### Aim of the task:
The data below holds a line containing "the changed copies.**" and a line containing "its zeros first."; please quote exactly those two lines and every line between them, and nothing else.

◆ ◆ ◆

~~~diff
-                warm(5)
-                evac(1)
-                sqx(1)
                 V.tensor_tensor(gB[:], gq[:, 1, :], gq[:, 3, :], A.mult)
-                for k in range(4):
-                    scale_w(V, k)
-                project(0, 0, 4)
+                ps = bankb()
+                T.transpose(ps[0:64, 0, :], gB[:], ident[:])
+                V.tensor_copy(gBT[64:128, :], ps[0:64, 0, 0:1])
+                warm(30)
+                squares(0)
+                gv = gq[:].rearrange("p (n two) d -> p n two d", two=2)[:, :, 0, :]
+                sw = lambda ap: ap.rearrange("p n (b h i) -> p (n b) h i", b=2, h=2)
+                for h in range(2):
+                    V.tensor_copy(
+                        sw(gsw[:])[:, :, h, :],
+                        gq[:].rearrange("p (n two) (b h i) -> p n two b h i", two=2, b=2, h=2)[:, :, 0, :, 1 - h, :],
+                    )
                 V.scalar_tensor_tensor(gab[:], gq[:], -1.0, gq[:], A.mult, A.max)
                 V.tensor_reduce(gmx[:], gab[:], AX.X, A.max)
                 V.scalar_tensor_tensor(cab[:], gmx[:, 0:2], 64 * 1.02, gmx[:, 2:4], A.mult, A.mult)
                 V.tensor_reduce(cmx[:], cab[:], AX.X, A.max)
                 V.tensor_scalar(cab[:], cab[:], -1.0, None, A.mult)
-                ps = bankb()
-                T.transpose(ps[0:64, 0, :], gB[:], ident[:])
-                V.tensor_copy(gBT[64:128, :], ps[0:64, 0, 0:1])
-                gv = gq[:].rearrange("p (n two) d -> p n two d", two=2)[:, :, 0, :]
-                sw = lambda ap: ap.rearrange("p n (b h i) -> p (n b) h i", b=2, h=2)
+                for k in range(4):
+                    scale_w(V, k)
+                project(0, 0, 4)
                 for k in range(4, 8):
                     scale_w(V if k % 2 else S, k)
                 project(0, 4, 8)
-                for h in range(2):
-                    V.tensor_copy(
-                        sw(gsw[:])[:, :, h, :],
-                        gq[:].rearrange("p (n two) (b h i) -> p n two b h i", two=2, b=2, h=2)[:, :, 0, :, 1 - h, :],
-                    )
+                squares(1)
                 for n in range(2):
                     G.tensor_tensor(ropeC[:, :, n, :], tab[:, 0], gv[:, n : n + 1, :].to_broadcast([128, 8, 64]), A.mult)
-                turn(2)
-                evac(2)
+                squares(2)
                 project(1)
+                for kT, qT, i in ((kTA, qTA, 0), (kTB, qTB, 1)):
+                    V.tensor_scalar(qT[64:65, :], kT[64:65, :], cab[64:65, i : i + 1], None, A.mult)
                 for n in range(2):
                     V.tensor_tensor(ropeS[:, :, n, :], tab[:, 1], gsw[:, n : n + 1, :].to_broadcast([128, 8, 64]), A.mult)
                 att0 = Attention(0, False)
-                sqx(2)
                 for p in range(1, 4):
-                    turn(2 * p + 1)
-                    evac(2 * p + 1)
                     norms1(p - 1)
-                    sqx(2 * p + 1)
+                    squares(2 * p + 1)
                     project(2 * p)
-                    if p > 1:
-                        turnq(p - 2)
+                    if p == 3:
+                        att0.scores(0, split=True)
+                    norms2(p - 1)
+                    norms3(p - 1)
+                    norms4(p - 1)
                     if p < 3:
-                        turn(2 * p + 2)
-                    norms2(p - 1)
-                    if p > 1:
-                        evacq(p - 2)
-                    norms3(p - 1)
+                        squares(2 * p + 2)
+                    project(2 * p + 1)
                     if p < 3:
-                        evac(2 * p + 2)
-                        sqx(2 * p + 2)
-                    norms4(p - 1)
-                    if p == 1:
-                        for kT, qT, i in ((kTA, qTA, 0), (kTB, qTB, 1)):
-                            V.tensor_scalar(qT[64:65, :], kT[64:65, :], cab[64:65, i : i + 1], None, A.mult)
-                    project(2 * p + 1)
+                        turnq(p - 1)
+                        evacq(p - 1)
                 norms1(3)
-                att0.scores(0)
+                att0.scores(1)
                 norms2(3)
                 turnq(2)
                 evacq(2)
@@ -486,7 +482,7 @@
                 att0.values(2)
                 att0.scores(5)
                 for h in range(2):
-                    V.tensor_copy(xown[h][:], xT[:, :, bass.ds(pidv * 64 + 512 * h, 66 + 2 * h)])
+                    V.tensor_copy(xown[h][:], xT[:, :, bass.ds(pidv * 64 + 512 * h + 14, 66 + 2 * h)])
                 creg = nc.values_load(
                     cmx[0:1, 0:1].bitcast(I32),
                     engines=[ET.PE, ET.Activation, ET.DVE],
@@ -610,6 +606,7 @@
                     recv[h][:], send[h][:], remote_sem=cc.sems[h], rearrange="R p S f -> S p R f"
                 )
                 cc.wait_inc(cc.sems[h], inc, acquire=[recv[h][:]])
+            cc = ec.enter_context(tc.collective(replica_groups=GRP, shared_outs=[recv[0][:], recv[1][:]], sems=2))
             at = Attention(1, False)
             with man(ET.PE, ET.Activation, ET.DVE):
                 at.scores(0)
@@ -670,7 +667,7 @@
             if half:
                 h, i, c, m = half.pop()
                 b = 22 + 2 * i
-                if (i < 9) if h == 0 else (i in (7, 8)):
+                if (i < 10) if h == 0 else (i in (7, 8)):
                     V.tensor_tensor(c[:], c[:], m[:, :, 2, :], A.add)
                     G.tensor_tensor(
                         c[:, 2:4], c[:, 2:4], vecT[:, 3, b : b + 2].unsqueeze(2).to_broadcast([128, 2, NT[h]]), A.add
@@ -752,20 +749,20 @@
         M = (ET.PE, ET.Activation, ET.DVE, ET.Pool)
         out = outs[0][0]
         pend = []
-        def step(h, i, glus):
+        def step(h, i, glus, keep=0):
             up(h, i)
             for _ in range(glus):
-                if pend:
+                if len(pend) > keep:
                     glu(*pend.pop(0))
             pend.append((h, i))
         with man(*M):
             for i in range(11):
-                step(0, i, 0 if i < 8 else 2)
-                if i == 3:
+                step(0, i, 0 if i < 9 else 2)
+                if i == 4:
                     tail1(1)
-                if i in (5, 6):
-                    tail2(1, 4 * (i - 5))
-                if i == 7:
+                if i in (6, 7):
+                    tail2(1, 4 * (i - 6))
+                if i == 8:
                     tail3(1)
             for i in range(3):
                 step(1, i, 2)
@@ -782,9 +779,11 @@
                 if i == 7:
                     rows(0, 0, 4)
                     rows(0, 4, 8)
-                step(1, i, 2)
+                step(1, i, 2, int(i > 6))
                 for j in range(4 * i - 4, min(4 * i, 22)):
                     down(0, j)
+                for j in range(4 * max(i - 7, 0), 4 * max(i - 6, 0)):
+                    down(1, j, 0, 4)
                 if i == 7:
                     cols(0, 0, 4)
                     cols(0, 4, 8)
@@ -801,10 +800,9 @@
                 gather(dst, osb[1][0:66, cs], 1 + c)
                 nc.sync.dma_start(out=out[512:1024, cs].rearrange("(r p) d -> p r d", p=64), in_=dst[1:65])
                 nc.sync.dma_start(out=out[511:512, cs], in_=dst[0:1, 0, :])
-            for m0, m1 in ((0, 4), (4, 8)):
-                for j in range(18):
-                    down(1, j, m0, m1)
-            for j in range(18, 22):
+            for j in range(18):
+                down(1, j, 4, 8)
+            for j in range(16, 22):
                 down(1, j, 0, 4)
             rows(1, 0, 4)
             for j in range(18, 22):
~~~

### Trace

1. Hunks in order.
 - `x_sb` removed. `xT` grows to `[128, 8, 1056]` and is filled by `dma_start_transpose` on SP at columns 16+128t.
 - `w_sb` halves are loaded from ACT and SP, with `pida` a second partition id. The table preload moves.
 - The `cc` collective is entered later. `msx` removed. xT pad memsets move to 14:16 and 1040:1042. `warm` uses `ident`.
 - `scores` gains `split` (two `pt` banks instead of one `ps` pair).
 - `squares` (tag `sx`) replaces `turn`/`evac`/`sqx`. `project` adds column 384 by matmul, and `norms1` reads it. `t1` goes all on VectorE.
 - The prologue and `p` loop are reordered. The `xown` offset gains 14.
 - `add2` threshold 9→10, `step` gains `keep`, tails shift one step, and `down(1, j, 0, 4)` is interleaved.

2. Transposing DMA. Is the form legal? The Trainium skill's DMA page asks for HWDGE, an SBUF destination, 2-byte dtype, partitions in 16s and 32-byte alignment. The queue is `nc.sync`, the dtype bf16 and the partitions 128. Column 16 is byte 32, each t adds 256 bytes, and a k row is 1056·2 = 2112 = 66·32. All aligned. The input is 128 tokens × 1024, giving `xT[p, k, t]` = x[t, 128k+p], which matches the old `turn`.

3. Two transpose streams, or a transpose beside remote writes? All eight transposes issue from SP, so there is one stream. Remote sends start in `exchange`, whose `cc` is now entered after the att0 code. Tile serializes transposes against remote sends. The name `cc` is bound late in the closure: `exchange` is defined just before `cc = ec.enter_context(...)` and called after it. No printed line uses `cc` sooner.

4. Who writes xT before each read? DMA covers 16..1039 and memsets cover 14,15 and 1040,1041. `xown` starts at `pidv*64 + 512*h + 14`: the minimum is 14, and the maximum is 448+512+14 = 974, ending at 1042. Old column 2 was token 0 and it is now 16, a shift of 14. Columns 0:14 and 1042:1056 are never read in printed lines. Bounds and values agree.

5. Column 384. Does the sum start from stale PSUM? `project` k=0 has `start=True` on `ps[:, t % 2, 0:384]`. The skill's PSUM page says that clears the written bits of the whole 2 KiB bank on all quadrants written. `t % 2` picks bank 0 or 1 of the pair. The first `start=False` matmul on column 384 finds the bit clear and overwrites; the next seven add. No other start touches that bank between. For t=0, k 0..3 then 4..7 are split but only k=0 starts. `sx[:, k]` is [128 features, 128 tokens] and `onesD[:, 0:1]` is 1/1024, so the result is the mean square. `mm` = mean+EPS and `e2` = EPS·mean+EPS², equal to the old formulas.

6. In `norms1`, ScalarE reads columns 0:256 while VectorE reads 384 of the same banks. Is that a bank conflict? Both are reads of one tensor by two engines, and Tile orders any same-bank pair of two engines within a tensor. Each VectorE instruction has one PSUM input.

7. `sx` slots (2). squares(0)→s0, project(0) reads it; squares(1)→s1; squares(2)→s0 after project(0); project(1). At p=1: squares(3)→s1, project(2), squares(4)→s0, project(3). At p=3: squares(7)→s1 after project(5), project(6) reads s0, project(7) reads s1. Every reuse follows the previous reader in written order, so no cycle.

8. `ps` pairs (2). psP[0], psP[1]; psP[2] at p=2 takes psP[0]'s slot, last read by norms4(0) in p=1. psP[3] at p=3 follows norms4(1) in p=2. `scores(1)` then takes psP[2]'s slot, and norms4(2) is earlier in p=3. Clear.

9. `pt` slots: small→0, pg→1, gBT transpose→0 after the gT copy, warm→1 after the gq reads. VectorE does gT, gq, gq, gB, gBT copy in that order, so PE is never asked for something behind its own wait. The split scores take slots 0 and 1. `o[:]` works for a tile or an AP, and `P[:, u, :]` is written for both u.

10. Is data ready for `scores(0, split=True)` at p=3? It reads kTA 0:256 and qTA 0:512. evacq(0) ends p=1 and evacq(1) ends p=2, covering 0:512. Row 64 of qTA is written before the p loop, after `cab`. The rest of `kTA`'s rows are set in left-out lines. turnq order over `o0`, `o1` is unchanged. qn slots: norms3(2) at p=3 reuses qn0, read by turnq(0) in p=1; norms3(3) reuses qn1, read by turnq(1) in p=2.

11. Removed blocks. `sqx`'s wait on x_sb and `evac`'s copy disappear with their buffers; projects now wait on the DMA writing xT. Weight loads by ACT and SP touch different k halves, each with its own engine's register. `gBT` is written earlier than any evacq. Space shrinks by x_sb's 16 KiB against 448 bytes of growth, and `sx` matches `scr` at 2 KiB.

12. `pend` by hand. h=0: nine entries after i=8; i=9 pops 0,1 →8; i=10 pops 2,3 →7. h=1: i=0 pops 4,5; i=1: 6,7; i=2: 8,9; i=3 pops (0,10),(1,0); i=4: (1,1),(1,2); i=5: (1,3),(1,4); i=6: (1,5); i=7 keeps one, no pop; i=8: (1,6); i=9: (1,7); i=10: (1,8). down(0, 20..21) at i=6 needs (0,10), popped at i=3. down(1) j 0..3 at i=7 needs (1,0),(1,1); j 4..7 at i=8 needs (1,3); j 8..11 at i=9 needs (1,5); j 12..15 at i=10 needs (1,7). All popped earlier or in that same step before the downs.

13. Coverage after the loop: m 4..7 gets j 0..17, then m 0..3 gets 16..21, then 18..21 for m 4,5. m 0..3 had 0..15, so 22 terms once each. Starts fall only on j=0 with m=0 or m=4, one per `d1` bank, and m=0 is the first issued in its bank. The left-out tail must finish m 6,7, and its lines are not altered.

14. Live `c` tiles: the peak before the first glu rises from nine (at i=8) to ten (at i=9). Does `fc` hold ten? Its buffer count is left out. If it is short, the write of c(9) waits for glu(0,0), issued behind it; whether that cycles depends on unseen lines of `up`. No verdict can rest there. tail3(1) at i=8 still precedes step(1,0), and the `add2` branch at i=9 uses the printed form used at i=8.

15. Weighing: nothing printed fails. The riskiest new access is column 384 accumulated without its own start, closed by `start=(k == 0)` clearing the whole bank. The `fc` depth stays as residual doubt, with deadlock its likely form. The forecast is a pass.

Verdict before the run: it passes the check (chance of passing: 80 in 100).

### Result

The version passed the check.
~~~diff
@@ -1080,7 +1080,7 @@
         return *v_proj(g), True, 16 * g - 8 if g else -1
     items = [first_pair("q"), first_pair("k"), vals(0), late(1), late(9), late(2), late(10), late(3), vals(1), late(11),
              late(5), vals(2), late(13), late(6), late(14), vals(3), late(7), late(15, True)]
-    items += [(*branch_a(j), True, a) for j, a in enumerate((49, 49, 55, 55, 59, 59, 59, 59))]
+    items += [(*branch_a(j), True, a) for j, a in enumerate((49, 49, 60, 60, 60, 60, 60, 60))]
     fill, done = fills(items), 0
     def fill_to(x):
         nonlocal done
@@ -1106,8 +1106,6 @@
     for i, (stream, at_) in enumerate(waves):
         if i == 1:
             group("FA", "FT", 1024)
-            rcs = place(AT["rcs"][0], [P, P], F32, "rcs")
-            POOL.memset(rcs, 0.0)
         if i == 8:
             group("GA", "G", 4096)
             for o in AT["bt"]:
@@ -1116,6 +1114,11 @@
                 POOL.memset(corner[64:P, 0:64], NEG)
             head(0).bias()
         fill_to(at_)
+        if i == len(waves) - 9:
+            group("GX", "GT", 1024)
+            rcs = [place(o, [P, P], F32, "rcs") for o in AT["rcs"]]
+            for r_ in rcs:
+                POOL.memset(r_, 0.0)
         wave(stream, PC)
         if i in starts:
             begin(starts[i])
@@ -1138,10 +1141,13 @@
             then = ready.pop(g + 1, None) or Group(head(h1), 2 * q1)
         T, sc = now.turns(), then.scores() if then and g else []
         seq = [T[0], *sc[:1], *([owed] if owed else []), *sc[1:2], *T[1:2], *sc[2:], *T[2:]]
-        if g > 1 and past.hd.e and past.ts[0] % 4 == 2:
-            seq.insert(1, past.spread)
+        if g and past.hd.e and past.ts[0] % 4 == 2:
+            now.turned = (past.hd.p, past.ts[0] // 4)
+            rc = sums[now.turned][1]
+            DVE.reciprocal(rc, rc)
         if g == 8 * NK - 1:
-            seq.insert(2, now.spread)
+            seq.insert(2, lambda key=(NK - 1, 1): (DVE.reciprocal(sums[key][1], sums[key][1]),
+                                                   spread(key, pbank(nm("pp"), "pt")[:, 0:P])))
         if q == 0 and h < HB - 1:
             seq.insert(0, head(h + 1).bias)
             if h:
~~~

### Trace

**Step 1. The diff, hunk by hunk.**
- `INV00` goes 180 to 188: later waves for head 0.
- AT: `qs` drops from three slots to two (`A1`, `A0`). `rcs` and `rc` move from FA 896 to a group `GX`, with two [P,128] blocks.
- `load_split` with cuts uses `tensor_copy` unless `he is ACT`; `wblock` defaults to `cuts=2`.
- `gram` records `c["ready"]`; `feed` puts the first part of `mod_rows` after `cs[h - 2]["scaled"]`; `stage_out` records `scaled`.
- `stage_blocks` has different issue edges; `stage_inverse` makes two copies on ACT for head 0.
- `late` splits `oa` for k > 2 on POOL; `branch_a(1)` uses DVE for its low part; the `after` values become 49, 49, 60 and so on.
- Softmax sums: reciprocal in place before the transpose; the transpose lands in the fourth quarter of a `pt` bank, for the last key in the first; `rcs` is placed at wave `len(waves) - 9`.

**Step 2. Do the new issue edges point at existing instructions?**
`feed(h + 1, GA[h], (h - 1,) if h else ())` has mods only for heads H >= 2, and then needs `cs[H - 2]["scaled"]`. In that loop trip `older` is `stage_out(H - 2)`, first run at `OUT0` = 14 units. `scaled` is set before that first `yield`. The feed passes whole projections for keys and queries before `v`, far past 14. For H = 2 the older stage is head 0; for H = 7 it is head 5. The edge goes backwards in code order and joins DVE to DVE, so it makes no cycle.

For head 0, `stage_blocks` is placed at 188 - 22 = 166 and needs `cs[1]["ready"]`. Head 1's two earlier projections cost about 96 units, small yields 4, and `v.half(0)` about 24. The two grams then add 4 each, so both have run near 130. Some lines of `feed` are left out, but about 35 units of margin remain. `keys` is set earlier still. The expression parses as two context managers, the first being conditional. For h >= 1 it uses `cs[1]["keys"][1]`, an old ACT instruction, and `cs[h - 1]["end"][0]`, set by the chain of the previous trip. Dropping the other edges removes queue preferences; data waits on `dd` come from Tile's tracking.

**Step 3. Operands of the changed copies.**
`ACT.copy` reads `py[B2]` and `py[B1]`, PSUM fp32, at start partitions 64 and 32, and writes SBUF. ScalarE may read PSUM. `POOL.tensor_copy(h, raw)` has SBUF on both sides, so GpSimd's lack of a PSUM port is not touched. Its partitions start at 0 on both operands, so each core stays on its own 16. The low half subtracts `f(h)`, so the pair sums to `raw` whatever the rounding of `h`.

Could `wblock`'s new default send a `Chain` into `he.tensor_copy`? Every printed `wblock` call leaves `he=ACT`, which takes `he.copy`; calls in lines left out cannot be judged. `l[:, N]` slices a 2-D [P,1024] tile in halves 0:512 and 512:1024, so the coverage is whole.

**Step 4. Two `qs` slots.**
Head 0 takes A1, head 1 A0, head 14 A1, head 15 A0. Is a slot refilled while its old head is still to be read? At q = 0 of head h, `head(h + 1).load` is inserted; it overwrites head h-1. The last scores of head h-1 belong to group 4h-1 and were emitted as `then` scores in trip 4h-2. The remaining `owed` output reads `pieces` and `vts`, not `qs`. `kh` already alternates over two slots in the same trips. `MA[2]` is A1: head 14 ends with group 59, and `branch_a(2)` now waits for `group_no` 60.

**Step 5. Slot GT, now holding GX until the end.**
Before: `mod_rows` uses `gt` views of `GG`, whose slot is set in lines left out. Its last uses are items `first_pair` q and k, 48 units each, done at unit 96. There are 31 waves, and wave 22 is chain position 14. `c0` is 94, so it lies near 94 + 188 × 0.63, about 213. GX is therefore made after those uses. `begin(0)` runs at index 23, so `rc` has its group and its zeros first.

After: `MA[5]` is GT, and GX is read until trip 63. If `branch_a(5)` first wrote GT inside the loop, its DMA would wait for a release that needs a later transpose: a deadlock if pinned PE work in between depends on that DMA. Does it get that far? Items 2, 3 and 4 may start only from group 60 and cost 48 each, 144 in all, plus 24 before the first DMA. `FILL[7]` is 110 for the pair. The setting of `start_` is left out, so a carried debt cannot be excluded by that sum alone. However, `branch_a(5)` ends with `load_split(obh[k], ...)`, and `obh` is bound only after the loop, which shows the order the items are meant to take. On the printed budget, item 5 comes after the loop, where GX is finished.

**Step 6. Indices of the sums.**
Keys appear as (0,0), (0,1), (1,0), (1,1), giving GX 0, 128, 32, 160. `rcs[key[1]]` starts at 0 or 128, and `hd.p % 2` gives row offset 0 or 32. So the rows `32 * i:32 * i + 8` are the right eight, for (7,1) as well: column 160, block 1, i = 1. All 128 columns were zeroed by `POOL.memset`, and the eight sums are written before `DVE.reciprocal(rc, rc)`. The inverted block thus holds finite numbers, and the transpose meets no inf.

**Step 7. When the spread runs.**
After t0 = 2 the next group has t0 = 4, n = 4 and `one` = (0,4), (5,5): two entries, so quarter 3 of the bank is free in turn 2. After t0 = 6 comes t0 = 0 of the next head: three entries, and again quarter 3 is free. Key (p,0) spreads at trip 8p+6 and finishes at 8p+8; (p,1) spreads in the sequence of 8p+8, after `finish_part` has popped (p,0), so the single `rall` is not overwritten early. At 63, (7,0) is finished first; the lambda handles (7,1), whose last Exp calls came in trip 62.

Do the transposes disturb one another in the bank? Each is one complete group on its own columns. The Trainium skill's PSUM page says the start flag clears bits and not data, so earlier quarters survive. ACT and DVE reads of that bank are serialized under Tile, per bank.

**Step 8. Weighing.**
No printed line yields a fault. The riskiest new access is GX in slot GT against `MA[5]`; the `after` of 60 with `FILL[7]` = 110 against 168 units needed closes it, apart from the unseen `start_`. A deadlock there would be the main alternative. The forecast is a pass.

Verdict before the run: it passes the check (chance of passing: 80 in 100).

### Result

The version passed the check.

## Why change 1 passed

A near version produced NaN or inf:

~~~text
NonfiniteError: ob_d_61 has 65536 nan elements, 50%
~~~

◆ ◆ ◆

### Exercise solution:
**Step 3. Operands of the changed copies.**
`ACT.copy` reads `py[B2]` and `py[B1]`, PSUM fp32, at start partitions 64 and 32, and writes SBUF. ScalarE may read PSUM. `POOL.tensor_copy(h, raw)` has SBUF on both sides, so GpSimd's lack of a PSUM port is not touched. Its partitions start at 0 on both operands, so each core stays on its own 16. The low half subtracts `f(h)`, so the pair sums to `raw` whatever the rounding of `h`.

Could `wblock`'s new default send a `Chain` into `he.tensor_copy`? Every printed `wblock` call leaves `he=ACT`, which takes `he.copy`; calls in lines left out cannot be judged. `l[:, N]` slices a 2-D [P,1024] tile in halves 0:512 and 512:1024, so the coverage is whole.

**Step 4. Two `qs` slots.**
Head 0 takes A1, head 1 A0, head 14 A1, head 15 A0. Is a slot refilled while its old head is still to be read? At q = 0 of head h, `head(h + 1).load` is inserted; it overwrites head h-1. The last scores of head h-1 belong to group 4h-1 and were emitted as `then` scores in trip 4h-2. The remaining `owed` output reads `pieces` and `vts`, not `qs`. `kh` already alternates over two slots in the same trips. `MA[2]` is A1: head 14 ends with group 59, and `branch_a(2)` now waits for `group_no` 60.

**Step 5. Slot GT, now holding GX until the end.**
Before: `mod_rows` uses `gt` views of `GG`, whose slot is set in lines left out. Its last uses are items `first_pair` q and k, 48 units each, done at unit 96. There are 31 waves, and wave 22 is chain position 14. `c0` is 94, so it lies near 94 + 188 × 0.63, about 213. GX is therefore made after those uses. `begin(0)` runs at index 23, so `rc` has its group and its zeros first.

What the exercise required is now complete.